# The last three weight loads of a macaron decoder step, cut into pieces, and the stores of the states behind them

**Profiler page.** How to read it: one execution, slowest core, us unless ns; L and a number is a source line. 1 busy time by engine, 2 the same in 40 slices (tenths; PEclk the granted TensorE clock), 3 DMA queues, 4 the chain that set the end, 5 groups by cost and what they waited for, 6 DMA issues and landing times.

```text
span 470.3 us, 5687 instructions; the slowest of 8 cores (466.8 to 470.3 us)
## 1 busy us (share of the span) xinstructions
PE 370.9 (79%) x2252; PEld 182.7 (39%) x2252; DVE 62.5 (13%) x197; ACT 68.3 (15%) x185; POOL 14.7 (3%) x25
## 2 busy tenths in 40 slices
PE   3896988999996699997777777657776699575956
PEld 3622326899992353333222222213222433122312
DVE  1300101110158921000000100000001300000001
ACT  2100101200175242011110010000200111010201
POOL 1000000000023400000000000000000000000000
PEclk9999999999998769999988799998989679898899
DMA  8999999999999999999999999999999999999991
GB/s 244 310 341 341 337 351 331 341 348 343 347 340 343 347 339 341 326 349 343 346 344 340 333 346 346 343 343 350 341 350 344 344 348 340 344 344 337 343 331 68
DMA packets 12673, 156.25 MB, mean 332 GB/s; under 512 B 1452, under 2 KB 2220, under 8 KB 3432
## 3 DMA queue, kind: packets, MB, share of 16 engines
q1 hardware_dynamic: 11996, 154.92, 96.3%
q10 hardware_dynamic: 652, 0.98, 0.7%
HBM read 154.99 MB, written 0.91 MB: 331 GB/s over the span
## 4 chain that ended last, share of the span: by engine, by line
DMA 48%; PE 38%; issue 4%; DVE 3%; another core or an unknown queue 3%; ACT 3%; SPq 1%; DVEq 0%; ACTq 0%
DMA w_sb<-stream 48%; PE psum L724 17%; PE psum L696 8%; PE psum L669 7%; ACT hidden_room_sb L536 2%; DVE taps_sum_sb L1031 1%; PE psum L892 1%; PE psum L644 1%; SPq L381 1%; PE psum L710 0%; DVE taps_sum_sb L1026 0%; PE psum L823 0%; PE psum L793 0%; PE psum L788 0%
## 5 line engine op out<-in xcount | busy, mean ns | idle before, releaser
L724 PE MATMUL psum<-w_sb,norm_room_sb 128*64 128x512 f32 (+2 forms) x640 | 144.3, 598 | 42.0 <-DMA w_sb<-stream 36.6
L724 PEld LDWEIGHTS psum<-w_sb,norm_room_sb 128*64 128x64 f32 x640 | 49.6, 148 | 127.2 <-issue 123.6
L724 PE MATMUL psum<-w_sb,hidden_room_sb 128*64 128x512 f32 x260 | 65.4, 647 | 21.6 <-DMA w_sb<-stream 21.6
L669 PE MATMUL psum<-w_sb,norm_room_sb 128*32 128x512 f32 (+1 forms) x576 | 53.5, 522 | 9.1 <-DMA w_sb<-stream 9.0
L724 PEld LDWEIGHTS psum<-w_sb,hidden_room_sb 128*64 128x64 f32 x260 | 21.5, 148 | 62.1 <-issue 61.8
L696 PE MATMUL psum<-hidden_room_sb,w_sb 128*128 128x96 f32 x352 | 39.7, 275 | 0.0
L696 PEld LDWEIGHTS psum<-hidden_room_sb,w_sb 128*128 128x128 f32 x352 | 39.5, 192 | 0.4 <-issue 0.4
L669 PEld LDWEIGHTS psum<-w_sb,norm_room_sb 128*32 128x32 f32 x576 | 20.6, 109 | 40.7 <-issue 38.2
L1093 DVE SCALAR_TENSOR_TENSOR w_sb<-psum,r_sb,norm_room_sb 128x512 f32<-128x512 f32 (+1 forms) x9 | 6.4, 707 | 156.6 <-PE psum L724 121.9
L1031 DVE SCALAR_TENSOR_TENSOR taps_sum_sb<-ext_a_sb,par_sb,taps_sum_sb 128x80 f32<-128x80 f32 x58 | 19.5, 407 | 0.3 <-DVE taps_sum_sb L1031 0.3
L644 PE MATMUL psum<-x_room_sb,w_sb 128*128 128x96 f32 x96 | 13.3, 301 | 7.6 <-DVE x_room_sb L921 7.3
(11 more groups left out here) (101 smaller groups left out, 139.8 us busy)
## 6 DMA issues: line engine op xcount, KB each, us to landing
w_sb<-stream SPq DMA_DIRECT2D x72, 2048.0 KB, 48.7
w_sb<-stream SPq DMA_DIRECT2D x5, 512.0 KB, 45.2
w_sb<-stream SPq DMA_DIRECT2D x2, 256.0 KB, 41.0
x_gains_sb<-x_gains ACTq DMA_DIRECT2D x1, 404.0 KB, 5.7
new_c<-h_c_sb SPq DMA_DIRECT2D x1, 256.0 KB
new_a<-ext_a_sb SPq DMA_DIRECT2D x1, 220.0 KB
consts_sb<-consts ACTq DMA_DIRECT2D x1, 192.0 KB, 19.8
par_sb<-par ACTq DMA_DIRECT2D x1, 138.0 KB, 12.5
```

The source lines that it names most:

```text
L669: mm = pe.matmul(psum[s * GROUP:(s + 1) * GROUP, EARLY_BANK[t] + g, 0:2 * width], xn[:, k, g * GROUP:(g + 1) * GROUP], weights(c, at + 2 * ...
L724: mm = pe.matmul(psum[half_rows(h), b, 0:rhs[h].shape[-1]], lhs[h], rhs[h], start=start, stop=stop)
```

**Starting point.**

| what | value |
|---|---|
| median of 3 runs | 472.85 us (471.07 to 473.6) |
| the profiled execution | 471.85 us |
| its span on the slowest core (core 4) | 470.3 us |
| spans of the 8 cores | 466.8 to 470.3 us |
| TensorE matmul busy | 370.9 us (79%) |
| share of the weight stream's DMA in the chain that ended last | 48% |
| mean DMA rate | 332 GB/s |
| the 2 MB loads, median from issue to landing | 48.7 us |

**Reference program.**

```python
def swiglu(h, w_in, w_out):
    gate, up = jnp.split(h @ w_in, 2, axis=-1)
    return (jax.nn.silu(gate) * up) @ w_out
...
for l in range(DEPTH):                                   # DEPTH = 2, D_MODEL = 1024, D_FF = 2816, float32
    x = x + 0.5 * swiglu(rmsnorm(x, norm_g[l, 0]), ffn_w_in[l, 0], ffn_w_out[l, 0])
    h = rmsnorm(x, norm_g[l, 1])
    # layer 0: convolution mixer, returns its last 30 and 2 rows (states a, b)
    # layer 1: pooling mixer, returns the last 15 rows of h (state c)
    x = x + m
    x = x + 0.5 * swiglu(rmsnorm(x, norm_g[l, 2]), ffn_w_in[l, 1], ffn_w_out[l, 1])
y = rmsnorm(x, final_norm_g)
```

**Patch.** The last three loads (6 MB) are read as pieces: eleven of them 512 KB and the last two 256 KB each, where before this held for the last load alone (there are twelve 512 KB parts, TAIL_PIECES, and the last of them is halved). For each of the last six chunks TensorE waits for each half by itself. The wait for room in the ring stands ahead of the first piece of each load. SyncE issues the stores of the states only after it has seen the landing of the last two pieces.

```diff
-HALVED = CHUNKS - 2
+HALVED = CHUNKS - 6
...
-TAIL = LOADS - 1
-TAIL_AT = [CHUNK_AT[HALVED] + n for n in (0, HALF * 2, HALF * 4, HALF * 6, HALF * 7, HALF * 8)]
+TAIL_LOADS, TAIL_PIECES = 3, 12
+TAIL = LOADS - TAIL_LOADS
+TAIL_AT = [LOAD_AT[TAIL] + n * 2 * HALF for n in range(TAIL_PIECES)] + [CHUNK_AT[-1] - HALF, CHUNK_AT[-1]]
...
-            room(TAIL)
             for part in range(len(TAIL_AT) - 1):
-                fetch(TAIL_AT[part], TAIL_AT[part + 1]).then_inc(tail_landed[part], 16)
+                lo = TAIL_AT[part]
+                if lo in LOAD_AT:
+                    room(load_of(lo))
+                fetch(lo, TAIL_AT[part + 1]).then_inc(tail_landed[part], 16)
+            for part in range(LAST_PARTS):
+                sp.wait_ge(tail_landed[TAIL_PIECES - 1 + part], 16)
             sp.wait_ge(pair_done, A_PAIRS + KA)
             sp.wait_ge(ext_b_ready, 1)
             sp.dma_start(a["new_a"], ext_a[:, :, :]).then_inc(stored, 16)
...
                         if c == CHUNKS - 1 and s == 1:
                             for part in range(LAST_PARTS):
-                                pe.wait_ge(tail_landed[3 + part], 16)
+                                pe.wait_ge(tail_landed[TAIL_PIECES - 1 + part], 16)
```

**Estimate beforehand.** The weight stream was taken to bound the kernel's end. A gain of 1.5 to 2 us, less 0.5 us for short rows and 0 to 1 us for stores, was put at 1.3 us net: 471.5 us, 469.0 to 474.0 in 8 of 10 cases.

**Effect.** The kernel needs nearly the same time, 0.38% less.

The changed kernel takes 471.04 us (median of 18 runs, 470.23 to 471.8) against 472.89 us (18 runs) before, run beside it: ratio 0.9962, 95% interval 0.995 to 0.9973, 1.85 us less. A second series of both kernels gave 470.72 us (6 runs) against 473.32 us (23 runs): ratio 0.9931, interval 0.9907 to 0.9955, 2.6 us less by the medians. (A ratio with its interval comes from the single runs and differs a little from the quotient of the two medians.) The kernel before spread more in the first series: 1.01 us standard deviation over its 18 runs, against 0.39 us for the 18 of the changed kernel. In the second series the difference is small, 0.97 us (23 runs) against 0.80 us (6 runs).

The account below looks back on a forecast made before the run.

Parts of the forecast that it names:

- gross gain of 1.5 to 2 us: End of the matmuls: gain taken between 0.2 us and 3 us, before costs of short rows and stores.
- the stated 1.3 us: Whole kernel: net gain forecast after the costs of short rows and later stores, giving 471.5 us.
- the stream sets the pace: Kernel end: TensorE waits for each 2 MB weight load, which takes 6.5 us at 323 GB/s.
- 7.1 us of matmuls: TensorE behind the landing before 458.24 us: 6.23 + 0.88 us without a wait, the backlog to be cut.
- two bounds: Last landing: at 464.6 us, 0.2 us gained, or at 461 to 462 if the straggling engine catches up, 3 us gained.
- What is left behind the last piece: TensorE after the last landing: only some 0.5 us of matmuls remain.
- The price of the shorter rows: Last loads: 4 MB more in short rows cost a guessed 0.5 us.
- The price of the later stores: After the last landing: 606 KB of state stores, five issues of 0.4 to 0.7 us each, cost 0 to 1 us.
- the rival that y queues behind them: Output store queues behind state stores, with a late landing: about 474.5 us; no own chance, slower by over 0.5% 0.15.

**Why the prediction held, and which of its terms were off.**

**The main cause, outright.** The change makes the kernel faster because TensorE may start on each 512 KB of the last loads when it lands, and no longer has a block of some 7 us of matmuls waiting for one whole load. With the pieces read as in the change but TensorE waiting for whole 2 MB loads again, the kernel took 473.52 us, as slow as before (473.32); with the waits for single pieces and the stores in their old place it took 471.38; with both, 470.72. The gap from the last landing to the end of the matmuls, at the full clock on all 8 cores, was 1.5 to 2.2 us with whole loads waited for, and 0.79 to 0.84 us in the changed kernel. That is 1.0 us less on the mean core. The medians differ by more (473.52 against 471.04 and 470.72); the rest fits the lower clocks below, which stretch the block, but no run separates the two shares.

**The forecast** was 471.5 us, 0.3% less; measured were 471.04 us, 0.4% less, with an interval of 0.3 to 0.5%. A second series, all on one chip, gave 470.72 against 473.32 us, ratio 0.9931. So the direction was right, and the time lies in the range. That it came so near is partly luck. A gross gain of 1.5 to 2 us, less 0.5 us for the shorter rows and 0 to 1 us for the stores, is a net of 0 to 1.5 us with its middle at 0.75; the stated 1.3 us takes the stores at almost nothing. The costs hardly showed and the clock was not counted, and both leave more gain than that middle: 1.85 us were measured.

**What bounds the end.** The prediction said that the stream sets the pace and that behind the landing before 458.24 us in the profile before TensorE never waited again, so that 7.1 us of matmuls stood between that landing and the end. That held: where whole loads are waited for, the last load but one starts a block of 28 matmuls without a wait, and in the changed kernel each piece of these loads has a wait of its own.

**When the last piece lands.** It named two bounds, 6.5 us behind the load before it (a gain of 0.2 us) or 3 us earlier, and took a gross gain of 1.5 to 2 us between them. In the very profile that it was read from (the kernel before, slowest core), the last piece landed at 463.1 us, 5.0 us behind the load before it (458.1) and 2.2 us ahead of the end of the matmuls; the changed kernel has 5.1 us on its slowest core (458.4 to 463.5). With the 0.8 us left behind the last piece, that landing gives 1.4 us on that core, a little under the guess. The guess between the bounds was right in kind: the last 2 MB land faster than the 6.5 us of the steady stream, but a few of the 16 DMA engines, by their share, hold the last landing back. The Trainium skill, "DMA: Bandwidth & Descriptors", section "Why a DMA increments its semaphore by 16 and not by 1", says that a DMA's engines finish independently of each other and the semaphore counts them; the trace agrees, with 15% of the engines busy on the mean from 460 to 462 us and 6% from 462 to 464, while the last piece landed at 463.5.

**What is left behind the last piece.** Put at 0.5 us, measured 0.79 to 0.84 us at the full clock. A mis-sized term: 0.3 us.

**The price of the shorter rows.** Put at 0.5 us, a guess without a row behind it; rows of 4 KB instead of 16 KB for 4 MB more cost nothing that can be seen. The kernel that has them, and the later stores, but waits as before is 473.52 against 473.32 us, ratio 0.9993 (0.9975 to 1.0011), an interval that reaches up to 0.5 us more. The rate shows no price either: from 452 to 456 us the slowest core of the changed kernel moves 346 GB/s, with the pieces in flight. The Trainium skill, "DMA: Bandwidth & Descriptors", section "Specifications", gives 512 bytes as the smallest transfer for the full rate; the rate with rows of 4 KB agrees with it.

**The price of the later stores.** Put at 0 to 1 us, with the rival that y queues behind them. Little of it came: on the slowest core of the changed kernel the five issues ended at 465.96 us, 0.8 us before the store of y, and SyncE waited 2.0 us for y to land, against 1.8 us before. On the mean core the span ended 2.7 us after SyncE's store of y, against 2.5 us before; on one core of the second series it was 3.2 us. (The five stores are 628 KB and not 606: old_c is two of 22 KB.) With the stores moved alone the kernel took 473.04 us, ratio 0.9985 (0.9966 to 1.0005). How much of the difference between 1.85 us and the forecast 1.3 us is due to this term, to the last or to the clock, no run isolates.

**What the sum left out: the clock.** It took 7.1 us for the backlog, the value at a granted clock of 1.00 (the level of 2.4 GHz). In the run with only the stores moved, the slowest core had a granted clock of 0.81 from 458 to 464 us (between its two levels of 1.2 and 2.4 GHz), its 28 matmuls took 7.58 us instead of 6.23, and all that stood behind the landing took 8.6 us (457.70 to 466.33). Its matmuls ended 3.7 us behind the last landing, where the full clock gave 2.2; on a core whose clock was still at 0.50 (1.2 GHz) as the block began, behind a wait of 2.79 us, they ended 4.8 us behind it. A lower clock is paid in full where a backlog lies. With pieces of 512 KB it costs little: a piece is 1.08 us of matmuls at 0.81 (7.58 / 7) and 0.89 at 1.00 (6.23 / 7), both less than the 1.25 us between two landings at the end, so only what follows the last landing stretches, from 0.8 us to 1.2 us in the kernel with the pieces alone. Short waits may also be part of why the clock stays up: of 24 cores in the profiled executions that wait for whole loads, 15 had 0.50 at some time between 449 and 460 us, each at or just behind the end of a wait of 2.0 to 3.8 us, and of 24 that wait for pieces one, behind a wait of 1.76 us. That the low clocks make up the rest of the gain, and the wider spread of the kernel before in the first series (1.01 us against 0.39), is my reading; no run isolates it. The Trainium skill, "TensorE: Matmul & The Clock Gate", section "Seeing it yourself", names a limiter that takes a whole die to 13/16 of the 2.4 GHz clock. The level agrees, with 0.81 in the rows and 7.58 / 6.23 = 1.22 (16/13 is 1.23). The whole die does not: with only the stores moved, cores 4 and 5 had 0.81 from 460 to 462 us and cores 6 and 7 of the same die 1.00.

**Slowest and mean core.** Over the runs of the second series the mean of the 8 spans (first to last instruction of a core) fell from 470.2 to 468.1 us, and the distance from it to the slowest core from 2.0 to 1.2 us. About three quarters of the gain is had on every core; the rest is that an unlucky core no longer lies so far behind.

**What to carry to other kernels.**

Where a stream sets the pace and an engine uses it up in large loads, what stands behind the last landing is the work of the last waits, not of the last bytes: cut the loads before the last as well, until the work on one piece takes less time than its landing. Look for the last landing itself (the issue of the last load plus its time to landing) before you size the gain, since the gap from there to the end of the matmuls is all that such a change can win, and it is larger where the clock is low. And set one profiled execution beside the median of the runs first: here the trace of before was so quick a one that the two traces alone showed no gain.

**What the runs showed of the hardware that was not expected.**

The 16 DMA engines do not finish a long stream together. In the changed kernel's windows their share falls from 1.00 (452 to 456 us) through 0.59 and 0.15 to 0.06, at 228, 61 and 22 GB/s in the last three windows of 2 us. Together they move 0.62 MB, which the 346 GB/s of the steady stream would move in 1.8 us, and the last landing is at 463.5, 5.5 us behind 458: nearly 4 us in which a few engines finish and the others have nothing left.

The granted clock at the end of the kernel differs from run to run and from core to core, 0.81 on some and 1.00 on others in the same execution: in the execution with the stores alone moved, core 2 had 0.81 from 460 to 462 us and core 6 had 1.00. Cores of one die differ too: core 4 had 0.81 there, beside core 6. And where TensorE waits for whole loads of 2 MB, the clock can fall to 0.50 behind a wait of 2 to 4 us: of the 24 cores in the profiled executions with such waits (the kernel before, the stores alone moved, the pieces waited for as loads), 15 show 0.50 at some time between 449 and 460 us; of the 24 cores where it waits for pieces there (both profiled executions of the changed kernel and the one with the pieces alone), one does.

- - - - -

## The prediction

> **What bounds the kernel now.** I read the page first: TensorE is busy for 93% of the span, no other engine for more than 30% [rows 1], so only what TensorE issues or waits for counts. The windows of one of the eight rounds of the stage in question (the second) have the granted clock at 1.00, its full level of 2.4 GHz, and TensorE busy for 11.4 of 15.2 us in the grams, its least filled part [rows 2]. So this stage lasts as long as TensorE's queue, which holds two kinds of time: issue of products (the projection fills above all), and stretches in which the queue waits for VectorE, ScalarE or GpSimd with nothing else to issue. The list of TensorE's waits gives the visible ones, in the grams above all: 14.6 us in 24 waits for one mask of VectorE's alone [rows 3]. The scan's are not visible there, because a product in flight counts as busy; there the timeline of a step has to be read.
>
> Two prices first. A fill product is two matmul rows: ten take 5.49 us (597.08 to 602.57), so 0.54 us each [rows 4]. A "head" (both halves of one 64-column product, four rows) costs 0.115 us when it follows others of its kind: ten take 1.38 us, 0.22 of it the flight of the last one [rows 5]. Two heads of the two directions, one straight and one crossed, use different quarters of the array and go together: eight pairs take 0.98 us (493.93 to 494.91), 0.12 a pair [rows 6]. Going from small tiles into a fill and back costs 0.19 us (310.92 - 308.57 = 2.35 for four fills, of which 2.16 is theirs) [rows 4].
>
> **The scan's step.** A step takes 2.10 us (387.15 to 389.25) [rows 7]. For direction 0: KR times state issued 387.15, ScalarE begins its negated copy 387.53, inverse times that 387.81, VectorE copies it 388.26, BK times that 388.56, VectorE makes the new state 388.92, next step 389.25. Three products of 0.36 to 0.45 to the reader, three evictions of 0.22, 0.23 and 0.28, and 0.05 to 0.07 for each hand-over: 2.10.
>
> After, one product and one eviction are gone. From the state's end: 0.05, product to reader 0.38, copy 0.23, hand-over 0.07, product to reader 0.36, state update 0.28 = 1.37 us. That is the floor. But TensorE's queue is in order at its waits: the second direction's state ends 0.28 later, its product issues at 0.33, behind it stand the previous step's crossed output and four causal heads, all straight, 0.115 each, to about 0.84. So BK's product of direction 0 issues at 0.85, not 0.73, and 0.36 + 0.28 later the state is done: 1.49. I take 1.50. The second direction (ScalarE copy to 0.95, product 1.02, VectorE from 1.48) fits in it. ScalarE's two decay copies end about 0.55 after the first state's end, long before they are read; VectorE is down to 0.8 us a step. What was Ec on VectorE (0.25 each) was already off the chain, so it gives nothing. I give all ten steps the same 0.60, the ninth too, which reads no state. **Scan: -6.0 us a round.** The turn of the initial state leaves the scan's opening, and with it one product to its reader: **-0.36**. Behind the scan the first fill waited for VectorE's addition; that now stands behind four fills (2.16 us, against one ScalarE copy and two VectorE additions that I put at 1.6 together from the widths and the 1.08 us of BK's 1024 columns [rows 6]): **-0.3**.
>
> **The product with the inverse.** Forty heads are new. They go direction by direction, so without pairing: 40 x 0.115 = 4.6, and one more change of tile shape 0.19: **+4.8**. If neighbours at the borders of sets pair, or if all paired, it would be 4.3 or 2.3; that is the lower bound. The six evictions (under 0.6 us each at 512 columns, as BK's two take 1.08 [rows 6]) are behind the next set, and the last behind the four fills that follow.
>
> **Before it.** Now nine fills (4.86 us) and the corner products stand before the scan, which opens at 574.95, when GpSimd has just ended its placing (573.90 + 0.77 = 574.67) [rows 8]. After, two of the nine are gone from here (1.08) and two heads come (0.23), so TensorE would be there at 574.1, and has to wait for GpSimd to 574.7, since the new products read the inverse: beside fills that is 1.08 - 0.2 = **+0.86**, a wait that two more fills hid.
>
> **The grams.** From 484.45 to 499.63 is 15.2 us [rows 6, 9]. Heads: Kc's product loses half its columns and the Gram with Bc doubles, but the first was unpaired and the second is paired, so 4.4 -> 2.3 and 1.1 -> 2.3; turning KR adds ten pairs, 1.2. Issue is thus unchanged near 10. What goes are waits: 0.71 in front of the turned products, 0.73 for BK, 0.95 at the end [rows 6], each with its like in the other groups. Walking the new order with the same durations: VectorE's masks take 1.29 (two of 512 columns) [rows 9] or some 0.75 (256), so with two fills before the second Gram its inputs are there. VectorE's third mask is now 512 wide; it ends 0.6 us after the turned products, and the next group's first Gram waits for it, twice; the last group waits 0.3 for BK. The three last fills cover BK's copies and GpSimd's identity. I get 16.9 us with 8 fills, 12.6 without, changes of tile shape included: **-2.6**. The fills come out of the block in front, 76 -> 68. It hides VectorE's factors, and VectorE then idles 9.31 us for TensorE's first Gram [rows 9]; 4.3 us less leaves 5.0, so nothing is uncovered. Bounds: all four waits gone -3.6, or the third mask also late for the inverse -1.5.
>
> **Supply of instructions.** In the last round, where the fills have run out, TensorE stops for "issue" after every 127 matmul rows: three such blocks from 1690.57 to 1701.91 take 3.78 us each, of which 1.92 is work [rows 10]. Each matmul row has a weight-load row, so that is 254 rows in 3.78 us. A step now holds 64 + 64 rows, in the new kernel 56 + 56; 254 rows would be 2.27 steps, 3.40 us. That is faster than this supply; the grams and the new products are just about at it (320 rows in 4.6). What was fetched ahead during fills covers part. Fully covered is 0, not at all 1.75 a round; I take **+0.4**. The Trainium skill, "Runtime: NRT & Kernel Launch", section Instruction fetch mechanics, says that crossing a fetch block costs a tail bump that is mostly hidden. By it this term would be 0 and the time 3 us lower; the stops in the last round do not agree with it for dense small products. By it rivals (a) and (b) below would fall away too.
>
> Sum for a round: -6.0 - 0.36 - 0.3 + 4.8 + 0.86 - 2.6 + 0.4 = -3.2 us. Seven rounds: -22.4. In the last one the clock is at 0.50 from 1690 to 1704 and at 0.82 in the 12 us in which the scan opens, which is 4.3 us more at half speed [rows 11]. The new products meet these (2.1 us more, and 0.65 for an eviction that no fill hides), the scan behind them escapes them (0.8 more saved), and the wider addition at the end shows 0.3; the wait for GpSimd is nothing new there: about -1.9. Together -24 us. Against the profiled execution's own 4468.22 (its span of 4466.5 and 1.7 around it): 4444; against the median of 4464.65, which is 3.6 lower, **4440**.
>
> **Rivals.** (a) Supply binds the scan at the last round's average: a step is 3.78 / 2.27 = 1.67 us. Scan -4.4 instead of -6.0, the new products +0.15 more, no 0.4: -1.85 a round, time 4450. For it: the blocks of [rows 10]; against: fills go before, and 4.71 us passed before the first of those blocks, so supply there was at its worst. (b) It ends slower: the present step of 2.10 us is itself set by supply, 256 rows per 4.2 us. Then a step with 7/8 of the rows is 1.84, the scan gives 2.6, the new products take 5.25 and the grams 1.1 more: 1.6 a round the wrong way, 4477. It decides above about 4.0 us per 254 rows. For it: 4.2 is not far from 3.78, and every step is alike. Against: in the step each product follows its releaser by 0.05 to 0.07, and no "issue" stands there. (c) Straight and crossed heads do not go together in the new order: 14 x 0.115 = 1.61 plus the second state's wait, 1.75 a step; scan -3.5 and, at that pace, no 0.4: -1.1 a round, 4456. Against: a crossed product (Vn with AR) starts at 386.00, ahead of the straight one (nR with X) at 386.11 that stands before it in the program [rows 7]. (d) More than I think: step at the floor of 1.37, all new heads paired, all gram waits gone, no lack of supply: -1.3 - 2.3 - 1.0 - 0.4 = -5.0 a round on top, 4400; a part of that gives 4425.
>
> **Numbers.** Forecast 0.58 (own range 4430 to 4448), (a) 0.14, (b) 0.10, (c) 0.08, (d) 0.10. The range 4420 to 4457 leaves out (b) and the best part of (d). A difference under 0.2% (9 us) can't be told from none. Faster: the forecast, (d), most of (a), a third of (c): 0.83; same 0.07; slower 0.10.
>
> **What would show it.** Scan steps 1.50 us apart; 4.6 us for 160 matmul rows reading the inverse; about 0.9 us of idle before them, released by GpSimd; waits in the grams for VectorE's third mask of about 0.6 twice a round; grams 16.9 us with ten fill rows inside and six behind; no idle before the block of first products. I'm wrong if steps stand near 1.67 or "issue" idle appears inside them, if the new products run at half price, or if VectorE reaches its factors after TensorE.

- - - - -

▸ **AIM OF THE EXERCISE**
Check each line of the data above, and please copy the ones in which the string "mixer" occurs.

▸ **FINISHED TASK**
    # layer 0: convolution mixer, returns its last 30 and 2 rows (states a, b)
    # layer 1: pooling mixer, returns the last 15 rows of h (state c)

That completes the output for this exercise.